◆ **HOW TO COMPLETE THIS TASK**
Going down the data below, set down exactly the line with "tt, :], qs(tt)), copied)" and each line after it through the line with "tt], None, ALU.mult)"; no other lines.

[Collected data]
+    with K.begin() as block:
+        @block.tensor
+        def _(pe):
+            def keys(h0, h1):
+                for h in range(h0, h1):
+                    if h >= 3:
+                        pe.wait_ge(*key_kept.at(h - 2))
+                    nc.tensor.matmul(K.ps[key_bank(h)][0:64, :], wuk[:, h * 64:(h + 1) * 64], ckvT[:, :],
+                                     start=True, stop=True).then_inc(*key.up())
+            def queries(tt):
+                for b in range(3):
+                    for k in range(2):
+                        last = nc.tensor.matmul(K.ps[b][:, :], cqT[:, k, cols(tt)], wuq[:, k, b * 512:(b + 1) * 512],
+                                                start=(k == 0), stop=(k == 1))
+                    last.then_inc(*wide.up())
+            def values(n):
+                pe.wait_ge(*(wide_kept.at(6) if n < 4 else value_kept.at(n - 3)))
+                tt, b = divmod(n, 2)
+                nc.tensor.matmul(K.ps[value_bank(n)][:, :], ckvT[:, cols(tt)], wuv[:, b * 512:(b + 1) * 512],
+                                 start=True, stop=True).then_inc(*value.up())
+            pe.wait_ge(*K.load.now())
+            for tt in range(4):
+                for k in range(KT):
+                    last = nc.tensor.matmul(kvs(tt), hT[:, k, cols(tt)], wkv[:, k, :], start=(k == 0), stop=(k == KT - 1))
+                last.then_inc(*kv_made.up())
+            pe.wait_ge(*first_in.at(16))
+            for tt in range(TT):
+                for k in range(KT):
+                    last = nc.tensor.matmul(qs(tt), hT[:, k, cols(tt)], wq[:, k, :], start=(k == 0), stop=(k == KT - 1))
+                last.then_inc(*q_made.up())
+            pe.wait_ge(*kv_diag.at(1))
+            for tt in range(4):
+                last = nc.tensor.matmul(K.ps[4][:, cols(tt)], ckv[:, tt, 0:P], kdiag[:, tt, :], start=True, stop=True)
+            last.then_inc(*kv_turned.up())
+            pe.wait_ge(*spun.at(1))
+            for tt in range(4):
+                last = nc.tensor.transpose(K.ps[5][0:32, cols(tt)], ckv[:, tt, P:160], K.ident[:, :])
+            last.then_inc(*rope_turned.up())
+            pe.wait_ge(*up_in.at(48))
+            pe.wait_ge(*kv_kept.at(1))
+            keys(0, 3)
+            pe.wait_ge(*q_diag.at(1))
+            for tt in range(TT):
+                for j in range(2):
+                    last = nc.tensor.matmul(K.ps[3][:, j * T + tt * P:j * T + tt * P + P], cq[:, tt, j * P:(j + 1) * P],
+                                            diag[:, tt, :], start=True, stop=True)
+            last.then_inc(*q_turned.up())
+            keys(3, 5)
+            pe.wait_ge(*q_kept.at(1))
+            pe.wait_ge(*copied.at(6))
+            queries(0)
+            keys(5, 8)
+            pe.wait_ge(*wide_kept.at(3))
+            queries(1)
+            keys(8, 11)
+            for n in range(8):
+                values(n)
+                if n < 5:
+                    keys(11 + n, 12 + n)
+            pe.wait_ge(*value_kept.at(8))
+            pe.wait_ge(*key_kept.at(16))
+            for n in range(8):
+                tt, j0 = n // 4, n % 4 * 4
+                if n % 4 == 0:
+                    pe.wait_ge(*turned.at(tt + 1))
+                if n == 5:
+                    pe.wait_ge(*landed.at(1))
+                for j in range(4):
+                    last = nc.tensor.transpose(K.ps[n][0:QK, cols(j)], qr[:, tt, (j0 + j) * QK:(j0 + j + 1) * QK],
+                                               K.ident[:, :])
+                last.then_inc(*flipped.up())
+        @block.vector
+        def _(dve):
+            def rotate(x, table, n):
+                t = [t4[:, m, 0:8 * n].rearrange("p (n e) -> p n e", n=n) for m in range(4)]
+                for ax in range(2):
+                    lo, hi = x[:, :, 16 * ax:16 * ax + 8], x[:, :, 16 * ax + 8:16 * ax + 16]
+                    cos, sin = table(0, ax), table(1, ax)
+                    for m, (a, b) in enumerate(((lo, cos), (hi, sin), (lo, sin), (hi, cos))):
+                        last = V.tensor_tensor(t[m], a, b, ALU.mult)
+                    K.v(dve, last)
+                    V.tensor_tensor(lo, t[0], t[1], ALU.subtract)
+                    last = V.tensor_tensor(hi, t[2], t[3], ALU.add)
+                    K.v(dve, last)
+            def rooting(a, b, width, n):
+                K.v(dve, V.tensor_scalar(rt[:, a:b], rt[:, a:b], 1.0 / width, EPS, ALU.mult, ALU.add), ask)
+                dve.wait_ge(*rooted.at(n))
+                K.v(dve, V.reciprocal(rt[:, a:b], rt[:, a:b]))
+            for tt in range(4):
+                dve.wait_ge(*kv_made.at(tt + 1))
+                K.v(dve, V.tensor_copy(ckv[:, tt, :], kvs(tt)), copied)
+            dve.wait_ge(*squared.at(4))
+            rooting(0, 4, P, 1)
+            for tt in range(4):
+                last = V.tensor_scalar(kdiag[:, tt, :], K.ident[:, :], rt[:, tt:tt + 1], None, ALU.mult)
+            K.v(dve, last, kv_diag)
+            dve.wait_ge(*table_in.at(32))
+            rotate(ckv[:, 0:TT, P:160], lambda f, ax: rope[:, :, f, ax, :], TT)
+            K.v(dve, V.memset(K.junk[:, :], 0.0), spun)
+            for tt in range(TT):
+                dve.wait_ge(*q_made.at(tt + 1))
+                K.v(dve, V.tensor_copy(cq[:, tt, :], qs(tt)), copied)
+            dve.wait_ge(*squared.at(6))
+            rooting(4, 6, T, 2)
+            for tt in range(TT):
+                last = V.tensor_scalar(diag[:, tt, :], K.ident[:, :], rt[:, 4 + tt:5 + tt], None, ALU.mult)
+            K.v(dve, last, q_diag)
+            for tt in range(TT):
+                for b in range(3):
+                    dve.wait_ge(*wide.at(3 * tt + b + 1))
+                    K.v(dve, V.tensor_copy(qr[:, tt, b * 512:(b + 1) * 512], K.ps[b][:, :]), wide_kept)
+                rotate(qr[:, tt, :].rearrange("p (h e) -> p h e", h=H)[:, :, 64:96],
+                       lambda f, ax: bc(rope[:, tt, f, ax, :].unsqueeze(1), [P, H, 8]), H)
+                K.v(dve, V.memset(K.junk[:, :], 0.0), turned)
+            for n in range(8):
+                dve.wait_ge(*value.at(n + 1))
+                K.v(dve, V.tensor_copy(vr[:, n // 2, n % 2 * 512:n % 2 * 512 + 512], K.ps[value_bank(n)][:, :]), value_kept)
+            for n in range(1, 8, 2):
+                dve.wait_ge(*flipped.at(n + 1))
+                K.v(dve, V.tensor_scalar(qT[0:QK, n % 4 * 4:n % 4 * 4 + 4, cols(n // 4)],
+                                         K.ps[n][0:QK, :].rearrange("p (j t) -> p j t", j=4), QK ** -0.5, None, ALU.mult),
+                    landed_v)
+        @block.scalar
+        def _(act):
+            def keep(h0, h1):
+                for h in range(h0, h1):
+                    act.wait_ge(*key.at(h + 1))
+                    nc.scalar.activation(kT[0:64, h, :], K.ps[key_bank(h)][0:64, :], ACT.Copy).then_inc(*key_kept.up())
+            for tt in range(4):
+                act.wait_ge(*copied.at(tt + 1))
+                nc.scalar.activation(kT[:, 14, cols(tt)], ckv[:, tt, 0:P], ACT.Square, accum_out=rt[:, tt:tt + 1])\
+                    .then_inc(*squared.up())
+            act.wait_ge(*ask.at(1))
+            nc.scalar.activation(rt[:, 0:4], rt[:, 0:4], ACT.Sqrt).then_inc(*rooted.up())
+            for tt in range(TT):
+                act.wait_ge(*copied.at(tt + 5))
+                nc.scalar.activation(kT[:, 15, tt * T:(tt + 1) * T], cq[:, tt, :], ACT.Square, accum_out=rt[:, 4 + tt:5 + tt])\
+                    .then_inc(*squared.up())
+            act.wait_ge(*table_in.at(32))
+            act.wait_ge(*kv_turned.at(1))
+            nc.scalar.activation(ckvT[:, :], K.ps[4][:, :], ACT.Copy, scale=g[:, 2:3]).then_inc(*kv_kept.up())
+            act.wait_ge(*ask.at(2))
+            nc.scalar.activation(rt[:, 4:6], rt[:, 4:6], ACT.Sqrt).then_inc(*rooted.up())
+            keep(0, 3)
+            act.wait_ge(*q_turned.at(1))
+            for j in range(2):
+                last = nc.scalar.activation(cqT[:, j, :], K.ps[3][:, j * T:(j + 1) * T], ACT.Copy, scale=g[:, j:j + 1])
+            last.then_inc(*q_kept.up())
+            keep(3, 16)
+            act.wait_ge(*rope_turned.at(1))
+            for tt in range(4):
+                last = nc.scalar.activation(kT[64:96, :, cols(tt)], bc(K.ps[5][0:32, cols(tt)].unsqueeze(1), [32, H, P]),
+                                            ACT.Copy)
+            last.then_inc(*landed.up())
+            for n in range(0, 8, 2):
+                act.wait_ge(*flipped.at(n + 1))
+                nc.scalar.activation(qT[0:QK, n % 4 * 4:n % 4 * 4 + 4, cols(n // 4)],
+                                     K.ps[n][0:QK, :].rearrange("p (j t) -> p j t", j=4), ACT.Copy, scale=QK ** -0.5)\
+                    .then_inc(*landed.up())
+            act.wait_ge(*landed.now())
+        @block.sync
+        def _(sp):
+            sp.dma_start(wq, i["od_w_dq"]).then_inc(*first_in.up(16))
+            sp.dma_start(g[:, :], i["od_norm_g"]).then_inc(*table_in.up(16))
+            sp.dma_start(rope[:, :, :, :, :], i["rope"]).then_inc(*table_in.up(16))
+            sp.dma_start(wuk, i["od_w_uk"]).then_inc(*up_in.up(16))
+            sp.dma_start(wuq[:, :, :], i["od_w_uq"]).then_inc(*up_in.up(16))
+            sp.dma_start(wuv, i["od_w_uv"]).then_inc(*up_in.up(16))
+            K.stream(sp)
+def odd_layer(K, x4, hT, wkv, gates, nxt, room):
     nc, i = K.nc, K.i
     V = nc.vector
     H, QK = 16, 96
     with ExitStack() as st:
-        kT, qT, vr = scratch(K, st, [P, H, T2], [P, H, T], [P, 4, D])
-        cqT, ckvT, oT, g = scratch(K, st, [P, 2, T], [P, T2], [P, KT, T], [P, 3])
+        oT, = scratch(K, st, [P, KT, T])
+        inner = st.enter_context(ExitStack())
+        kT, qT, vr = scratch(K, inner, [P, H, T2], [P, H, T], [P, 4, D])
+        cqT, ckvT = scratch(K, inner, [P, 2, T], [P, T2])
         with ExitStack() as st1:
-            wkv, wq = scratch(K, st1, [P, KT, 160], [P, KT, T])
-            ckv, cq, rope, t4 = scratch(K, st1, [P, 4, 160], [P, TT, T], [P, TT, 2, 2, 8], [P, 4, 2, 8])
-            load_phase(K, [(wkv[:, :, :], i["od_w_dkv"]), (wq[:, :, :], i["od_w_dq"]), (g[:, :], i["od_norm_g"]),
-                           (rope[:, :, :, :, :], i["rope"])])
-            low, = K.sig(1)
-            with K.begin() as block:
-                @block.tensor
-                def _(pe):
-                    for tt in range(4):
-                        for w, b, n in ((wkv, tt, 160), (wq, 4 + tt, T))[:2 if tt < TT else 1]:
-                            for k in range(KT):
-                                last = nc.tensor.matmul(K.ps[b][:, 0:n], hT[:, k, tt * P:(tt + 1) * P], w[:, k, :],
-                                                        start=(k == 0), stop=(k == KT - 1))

◆ **TASK RESPONSE**
+                K.v(dve, V.tensor_copy(cq[:, tt, :], qs(tt)), copied)
+            dve.wait_ge(*squared.at(6))
+            rooting(4, 6, T, 2)
+            for tt in range(TT):
+                last = V.tensor_scalar(diag[:, tt, :], K.ident[:, :], rt[:, 4 + tt:5 + tt], None, ALU.mult)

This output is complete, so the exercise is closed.